_Instructions to follow_. Lines with "single": copy each one from the listing below.

_Given records_.

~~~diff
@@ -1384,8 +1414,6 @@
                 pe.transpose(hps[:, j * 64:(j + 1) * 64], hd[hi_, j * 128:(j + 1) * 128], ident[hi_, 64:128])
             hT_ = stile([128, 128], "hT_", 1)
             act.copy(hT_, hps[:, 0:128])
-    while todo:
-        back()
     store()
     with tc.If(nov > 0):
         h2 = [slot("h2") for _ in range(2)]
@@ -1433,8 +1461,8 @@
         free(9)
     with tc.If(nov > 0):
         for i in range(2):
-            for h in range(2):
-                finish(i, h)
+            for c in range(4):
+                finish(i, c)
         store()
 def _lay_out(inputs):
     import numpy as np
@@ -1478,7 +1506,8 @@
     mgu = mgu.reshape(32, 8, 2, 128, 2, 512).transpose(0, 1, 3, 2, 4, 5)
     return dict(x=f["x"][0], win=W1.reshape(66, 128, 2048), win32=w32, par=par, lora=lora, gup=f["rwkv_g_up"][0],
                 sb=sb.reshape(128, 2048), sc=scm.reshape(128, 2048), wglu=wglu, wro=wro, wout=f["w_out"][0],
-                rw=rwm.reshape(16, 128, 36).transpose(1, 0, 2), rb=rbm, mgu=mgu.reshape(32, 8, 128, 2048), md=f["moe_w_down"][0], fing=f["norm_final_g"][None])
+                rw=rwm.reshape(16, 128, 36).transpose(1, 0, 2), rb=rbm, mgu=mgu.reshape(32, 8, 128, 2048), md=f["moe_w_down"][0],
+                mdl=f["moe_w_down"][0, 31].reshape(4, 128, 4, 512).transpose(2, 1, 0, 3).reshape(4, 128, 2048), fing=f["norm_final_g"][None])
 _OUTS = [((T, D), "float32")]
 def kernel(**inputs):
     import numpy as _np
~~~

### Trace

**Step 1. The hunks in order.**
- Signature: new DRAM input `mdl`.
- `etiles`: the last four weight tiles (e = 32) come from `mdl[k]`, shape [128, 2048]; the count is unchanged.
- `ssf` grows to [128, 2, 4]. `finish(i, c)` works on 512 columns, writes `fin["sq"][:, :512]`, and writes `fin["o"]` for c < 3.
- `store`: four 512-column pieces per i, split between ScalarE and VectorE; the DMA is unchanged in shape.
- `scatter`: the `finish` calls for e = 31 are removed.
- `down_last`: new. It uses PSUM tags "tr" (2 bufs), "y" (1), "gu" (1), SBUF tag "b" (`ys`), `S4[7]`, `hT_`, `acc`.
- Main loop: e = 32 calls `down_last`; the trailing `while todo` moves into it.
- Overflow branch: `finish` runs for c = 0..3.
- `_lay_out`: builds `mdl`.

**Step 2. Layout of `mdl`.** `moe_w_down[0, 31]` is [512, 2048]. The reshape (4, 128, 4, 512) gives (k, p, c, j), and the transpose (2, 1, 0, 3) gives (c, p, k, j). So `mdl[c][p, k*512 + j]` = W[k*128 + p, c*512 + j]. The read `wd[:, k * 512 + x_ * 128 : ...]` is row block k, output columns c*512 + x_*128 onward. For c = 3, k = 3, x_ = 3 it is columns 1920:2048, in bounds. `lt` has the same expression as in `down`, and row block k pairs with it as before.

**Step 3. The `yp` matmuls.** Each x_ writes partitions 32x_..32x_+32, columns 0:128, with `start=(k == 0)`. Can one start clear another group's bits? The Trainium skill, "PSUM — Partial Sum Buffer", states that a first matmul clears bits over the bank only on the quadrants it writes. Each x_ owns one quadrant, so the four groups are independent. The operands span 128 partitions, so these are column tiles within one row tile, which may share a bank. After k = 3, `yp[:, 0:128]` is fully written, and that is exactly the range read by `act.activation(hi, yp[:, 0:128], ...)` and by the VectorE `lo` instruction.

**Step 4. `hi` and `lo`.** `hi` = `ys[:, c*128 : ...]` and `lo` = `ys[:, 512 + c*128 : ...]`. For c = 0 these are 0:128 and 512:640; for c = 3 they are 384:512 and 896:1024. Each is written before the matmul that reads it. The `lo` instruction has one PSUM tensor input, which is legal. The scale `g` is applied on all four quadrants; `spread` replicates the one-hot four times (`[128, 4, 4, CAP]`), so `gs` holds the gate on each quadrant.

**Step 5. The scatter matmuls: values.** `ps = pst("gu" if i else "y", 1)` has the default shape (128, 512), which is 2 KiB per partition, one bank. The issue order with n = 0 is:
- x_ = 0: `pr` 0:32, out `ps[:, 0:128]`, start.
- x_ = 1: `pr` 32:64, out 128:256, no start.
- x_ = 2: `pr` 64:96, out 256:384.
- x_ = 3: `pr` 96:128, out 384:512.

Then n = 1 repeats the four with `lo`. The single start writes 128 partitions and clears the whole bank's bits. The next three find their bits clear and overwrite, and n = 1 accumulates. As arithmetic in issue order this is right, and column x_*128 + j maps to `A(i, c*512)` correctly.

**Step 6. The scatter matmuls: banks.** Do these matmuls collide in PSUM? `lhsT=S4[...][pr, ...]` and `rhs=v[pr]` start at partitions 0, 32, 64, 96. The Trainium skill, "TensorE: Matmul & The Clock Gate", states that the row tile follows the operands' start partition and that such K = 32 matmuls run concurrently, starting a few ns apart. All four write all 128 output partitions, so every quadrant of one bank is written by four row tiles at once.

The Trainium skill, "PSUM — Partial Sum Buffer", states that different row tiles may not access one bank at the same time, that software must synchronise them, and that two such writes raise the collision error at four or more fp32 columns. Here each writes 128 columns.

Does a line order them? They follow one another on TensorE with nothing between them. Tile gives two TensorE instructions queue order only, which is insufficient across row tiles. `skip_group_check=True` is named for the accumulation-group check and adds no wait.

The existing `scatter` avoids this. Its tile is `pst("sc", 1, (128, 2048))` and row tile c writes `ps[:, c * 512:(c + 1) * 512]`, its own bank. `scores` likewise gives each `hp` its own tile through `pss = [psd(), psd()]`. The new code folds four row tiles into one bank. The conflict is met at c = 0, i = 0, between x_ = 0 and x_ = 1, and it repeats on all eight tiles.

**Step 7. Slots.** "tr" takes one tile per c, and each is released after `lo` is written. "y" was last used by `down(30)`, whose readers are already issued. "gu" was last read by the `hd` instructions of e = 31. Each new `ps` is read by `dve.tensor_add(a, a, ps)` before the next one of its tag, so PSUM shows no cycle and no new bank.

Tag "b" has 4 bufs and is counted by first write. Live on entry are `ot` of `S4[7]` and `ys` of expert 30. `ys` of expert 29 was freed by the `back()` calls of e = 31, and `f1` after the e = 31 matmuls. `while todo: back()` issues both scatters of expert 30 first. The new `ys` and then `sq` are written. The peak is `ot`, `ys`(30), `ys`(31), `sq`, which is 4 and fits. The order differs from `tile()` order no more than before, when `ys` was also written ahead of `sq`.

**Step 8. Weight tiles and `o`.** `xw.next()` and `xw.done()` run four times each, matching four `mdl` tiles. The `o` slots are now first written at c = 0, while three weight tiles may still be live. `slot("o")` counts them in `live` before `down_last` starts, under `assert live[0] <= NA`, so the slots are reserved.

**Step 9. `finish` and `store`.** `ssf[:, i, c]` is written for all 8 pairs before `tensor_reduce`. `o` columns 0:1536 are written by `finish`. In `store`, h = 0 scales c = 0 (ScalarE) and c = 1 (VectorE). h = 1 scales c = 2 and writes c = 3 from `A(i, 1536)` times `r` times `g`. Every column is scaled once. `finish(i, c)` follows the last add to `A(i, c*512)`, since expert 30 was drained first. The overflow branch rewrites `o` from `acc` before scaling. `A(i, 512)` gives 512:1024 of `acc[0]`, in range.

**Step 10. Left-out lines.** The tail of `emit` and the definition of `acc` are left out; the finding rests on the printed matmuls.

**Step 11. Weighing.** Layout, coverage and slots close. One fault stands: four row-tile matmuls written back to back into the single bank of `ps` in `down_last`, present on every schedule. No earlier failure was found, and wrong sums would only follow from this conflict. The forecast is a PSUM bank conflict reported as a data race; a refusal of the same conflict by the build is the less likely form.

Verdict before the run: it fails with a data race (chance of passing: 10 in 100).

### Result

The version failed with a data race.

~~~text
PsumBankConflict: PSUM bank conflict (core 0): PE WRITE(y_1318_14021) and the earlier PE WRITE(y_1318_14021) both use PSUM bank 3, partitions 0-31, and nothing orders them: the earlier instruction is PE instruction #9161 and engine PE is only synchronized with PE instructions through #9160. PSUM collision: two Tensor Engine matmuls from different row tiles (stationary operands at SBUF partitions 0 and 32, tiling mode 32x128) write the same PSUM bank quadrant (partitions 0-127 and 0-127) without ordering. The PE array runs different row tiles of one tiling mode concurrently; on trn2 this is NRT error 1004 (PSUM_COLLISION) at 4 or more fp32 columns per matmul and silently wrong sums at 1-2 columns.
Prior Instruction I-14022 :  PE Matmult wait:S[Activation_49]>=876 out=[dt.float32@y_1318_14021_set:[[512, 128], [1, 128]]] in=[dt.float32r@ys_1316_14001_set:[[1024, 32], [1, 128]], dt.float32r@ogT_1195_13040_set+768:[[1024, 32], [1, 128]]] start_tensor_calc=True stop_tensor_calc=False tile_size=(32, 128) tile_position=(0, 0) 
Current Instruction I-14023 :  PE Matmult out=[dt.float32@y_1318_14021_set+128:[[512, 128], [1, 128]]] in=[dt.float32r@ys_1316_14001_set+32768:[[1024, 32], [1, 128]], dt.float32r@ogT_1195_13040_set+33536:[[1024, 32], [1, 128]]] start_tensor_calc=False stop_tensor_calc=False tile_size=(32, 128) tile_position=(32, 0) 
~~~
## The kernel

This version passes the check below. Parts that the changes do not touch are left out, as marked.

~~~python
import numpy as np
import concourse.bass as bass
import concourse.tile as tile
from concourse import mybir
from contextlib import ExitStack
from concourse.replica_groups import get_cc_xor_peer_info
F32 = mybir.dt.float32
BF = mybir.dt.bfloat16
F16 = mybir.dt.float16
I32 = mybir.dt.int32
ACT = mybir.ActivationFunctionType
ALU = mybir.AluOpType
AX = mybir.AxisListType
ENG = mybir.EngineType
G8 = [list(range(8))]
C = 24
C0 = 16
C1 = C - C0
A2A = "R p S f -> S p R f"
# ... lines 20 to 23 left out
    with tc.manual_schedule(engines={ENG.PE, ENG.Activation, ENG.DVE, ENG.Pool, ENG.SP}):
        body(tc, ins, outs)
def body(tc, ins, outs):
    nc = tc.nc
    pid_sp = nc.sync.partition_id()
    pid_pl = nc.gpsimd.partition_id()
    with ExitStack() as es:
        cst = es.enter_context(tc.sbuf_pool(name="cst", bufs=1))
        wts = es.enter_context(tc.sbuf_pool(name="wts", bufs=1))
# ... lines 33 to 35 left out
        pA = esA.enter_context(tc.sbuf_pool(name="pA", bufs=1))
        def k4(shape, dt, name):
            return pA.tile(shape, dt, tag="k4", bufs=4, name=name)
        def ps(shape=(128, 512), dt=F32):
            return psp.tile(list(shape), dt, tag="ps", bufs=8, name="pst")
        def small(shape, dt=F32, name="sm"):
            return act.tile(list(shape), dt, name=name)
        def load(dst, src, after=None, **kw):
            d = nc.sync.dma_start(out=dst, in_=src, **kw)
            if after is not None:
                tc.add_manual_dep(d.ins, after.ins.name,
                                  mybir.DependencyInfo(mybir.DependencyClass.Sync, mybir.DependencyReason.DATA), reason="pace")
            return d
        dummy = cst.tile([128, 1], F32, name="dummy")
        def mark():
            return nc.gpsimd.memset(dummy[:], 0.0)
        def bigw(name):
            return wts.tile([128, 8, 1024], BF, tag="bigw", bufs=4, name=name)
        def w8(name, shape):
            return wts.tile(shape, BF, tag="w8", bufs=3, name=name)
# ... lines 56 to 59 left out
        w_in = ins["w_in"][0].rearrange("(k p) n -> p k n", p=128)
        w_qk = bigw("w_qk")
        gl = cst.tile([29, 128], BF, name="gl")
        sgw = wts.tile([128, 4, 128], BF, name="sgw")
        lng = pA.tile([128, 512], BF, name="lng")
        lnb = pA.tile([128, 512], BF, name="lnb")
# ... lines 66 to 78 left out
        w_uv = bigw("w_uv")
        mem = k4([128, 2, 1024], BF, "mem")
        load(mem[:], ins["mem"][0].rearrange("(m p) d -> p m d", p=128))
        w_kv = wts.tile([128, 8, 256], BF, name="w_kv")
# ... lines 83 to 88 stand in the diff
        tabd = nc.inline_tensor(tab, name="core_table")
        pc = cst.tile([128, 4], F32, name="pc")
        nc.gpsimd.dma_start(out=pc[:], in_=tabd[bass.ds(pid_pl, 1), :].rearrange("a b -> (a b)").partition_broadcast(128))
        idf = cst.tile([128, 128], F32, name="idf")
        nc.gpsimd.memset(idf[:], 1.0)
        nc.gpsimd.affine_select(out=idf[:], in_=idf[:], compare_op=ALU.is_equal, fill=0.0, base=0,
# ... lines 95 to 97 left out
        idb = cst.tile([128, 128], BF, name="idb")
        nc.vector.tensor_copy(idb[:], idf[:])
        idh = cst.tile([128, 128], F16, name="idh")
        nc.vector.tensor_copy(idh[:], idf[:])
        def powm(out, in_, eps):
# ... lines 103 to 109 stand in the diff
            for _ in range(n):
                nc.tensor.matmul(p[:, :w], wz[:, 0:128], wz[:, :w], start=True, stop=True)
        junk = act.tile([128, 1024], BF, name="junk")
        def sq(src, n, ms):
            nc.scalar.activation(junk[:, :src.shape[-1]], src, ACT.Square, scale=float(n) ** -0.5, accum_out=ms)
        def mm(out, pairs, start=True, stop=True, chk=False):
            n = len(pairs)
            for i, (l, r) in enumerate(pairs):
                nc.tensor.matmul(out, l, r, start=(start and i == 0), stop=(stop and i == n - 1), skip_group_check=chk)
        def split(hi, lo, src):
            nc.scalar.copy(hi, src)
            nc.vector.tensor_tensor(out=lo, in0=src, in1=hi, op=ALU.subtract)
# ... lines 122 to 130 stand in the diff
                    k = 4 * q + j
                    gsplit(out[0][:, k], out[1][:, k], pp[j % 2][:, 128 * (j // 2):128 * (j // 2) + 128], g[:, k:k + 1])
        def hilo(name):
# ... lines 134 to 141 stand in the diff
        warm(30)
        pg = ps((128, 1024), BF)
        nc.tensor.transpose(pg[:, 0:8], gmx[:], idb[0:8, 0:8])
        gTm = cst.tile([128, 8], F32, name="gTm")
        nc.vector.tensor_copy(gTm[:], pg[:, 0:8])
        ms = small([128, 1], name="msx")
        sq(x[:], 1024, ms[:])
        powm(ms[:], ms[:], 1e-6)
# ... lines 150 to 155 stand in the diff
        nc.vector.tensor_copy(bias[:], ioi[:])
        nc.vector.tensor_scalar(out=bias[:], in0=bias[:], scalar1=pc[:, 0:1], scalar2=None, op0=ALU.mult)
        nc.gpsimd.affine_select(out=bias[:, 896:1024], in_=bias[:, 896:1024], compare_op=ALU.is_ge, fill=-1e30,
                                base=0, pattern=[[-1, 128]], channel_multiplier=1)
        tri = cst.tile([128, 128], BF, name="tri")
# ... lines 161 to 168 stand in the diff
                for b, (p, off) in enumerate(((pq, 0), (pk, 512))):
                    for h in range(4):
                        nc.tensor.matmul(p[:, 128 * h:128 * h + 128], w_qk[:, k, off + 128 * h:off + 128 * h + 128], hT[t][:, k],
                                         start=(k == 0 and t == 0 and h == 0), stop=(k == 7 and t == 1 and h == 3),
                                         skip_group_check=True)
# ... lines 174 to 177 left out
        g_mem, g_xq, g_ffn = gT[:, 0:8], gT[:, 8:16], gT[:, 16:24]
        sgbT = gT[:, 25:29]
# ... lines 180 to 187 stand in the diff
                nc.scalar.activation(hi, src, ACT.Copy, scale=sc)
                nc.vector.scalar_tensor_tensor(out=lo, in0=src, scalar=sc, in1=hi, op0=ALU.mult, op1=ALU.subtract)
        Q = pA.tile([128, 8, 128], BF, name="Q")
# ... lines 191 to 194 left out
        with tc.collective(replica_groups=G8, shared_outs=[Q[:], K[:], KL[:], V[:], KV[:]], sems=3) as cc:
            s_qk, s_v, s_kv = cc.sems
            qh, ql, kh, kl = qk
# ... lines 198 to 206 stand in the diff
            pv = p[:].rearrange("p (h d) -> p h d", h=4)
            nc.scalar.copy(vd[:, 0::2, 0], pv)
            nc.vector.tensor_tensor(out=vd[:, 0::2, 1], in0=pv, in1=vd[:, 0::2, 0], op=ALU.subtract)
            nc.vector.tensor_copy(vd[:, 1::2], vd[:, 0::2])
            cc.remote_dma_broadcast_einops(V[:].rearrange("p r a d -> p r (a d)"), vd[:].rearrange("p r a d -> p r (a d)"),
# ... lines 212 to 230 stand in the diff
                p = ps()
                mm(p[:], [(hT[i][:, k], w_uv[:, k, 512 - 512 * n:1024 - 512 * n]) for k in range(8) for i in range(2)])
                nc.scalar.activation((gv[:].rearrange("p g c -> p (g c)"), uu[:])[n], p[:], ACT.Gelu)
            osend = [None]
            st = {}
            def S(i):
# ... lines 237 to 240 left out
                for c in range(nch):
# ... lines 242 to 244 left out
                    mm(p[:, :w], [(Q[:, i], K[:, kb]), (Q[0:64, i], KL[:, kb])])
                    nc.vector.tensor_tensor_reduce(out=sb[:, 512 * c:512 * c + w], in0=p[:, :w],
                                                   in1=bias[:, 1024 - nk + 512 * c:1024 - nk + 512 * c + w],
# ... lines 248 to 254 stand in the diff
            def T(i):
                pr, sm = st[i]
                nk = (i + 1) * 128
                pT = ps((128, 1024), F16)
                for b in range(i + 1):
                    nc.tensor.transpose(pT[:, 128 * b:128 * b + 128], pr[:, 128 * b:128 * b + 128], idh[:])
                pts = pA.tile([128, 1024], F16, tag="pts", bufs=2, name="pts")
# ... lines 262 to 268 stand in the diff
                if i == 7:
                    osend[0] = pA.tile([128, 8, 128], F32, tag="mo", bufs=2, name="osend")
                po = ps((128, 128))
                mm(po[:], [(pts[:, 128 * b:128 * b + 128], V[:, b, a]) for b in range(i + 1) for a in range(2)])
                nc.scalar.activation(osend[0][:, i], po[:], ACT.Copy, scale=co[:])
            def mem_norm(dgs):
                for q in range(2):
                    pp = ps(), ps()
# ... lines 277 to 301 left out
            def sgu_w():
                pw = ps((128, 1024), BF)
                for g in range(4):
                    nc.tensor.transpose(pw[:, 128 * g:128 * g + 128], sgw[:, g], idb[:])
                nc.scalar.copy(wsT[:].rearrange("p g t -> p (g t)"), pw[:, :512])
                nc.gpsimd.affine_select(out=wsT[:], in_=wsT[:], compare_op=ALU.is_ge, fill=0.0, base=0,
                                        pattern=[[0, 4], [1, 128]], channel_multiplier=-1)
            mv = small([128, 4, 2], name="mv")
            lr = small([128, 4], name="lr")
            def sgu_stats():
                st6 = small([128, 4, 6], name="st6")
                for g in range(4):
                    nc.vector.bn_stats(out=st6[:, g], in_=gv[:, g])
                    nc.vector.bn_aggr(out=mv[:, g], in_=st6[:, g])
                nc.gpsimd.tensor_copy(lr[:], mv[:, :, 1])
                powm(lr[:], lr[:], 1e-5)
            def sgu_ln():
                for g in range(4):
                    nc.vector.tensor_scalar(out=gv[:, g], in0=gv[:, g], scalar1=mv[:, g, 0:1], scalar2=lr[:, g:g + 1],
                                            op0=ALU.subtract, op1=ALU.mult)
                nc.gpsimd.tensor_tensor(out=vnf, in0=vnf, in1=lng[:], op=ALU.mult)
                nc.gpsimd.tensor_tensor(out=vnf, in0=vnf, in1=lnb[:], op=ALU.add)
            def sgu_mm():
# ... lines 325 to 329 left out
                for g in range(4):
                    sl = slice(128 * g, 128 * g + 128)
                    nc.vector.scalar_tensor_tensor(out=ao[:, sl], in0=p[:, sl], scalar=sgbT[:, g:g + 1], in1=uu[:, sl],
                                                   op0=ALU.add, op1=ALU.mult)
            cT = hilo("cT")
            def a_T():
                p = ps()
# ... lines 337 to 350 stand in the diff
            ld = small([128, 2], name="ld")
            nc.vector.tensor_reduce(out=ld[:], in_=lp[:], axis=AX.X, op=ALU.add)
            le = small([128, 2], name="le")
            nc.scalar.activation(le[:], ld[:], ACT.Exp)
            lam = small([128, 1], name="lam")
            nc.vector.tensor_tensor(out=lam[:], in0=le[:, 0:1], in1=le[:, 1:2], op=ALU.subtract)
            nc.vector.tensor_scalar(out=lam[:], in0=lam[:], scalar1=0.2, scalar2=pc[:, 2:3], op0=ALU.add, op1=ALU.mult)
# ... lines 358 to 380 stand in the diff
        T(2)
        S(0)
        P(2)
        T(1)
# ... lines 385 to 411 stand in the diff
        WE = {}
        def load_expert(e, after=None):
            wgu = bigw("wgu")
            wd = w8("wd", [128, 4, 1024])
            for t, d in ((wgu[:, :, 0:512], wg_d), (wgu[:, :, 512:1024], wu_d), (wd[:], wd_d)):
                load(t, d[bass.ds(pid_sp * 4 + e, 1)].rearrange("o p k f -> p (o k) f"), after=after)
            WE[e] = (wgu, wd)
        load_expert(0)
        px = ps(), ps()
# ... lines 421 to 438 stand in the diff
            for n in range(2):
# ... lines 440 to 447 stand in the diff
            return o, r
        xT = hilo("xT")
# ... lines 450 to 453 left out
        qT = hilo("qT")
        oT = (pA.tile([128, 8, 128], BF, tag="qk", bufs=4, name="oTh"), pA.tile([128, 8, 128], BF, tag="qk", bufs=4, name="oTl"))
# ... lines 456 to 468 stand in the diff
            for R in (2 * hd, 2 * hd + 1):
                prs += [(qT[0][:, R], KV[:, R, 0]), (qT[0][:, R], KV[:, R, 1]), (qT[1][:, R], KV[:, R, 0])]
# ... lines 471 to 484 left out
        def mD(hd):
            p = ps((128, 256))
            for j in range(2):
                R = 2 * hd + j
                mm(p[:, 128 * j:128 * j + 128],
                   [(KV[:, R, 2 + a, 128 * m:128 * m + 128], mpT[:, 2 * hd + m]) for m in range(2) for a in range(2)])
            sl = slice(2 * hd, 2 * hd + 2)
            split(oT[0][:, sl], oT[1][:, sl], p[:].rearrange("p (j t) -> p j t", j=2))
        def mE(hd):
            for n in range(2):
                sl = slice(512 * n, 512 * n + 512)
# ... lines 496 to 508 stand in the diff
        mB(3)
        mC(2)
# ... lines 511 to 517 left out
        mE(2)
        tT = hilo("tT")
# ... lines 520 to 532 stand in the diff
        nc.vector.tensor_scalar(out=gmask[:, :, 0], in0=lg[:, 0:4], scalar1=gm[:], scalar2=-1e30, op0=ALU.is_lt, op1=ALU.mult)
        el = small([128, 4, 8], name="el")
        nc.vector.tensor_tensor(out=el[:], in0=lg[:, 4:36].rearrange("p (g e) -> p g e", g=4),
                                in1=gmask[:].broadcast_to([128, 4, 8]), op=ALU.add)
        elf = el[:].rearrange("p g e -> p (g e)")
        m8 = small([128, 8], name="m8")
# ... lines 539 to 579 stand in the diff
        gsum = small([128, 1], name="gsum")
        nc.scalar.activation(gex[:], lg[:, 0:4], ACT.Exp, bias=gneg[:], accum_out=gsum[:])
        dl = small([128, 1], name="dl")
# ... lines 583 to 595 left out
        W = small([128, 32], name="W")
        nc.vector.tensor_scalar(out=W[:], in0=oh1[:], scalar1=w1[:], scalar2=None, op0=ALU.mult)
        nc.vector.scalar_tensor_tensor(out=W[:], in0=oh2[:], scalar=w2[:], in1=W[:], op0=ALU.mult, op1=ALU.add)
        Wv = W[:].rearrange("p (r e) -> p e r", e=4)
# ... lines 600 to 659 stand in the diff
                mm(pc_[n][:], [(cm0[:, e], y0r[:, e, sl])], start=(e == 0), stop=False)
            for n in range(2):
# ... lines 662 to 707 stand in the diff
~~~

_Task result_.
Then n = 1 repeats the four with `lo`. The single start writes 128 partitions and clears the whole bank's bits. The next three find their bits clear and overwrite, and n = 1 accumulates. As arithmetic in issue order this is right, and column x_*128 + j maps to `A(i, c*512)` correctly.
**Step 11. Weighing.** Layout, coverage and slots close. One fault stands: four row-tile matmuls written back to back into the single bank of `ps` in `down_last`, present on every schedule. No earlier failure was found, and wrong sums would only follow from this conflict. The forecast is a PSUM bank conflict reported as a data race; a refusal of the same conflict by the build is the less likely form.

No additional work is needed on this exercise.